> **The task**
Retype, word for word, every line of the records below starting at the one that contains "v.scalar_tensor_tensor(out=am[:, 0, c0:c1], in0=mod[:, KD" and ending at the one that contains "The patched version passed the check."; include both of those lines and nothing more.

(Data supplied begins)

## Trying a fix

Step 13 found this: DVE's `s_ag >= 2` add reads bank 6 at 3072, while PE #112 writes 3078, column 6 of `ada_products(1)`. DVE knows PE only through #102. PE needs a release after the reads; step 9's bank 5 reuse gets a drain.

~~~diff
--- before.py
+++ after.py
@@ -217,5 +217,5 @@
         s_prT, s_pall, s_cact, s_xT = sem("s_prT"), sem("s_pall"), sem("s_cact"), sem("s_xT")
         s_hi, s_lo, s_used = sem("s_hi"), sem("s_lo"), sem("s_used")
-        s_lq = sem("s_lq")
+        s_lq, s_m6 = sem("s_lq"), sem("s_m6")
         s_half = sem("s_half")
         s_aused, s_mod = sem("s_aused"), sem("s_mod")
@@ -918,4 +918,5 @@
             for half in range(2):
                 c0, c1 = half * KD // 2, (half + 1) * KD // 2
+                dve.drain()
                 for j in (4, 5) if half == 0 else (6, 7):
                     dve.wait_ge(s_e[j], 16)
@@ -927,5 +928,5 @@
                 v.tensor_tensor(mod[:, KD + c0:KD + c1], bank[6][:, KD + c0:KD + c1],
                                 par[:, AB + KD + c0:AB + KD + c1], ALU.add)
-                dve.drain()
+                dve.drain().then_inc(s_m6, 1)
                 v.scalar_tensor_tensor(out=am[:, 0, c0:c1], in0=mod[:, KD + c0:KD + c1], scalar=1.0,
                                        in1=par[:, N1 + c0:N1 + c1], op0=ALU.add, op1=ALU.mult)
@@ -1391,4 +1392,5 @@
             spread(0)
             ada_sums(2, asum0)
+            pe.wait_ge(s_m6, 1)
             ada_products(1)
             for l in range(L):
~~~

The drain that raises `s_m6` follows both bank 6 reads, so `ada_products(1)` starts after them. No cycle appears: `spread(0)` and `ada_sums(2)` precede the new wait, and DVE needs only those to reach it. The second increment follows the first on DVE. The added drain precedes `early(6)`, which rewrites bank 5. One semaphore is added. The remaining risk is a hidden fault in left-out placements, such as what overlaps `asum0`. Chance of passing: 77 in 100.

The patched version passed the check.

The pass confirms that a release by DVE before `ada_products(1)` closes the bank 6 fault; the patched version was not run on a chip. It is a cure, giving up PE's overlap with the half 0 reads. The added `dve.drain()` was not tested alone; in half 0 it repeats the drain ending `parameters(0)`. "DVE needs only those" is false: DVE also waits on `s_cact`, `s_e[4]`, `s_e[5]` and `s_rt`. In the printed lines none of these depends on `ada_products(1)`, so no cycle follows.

(Data supplied ends)

> **Answer to the problem**
                 v.scalar_tensor_tensor(out=am[:, 0, c0:c1], in0=mod[:, KD + c0:KD + c1], scalar=1.0,
                                        in1=par[:, N1 + c0:N1 + c1], op0=ALU.add, op1=ALU.mult)
@@ -1391,4 +1392,5 @@
             spread(0)
             ada_sums(2, asum0)
+            pe.wait_ge(s_m6, 1)
             ada_products(1)
             for l in range(L):
~~~

The drain that raises `s_m6` follows both bank 6 reads, so `ada_products(1)` starts after them. No cycle appears: `spread(0)` and `ada_sums(2)` precede the new wait, and DVE needs only those to reach it. The second increment follows the first on DVE. The added drain precedes `early(6)`, which rewrites bank 5. One semaphore is added. The remaining risk is a hidden fault in left-out placements, such as what overlaps `asum0`. Chance of passing: 77 in 100.

The patched version passed the check.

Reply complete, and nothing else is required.